[Opening Records for this task section]
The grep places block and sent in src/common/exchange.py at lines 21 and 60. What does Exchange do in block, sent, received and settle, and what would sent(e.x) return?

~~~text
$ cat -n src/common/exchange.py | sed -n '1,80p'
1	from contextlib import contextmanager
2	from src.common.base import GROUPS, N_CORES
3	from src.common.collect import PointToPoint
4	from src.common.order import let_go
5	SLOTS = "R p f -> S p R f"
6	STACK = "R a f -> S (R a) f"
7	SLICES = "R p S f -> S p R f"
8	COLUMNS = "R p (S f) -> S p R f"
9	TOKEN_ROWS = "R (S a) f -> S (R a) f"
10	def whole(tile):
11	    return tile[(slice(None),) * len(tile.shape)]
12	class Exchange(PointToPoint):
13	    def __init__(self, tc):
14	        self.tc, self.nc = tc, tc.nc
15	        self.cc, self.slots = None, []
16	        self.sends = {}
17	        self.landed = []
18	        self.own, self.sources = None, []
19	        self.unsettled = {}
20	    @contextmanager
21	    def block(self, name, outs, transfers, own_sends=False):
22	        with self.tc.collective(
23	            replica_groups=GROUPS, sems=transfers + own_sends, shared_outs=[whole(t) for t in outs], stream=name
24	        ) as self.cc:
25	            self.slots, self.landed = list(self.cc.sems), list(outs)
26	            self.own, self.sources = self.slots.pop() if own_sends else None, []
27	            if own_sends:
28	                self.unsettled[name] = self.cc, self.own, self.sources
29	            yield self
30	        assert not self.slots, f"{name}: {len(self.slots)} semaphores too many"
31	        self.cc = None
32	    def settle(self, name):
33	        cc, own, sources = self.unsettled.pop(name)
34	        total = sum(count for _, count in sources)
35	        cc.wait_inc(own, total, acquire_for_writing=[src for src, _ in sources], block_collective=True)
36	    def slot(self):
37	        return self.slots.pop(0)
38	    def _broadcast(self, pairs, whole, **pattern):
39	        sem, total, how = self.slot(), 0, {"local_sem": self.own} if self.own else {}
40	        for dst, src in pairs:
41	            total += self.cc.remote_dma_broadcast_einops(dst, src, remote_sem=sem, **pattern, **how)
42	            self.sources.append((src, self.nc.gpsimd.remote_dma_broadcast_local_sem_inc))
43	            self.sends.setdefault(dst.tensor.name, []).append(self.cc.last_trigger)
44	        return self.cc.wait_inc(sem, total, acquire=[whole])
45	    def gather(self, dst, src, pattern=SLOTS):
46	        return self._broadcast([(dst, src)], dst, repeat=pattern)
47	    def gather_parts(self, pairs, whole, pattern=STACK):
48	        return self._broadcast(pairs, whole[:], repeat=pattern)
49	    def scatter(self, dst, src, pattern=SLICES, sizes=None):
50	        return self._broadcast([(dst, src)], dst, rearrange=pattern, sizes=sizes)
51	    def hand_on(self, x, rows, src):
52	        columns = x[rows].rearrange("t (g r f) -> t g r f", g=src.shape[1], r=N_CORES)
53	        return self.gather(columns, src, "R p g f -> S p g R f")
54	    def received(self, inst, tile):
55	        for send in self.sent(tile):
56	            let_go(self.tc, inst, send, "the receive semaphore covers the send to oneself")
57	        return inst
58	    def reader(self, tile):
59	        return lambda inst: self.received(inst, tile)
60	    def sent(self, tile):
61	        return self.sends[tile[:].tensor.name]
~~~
[Closing Records for this task section]
Your task —
Word search in the records above: please count the lines holding "shape" and state the count alone.

Your solution —
2